Work instructions:
Word for word, set down every line of the entries below from the line with "-248,5 +248,5 @@" to the line with "t, :], w[b][:, cut], h[a]", including both, and no other line.

Recorded data:
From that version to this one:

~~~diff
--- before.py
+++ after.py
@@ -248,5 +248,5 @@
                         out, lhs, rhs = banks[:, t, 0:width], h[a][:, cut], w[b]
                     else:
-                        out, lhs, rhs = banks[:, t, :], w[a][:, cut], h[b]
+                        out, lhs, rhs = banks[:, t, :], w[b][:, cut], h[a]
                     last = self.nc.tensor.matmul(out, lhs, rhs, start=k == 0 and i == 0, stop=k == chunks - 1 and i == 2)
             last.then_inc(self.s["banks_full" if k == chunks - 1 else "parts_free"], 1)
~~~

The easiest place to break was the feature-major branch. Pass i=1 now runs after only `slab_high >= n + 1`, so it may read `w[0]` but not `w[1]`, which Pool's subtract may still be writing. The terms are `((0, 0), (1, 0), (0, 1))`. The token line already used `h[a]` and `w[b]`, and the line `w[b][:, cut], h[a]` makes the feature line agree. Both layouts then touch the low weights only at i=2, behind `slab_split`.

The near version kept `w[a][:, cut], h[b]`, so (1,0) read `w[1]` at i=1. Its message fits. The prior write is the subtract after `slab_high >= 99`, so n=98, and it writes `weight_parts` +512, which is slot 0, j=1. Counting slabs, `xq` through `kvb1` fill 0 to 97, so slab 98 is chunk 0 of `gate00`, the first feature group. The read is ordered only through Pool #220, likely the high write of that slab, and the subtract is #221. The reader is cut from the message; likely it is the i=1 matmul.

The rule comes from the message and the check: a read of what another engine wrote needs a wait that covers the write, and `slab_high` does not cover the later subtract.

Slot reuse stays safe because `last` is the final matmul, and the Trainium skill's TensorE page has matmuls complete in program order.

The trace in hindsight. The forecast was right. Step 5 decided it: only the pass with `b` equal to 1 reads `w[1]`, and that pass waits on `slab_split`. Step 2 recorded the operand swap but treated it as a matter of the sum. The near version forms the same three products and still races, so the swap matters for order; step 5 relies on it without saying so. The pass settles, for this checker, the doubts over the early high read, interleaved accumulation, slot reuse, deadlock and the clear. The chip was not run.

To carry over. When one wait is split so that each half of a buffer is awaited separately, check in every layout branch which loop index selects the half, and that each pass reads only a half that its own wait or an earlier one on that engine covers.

Solution to this exercise:
@@ -248,5 +248,5 @@
                         out, lhs, rhs = banks[:, t, 0:width], h[a][:, cut], w[b]
                     else:
-                        out, lhs, rhs = banks[:, t, :], w[a][:, cut], h[b]
+                        out, lhs, rhs = banks[:, t, :], w[b][:, cut], h[a]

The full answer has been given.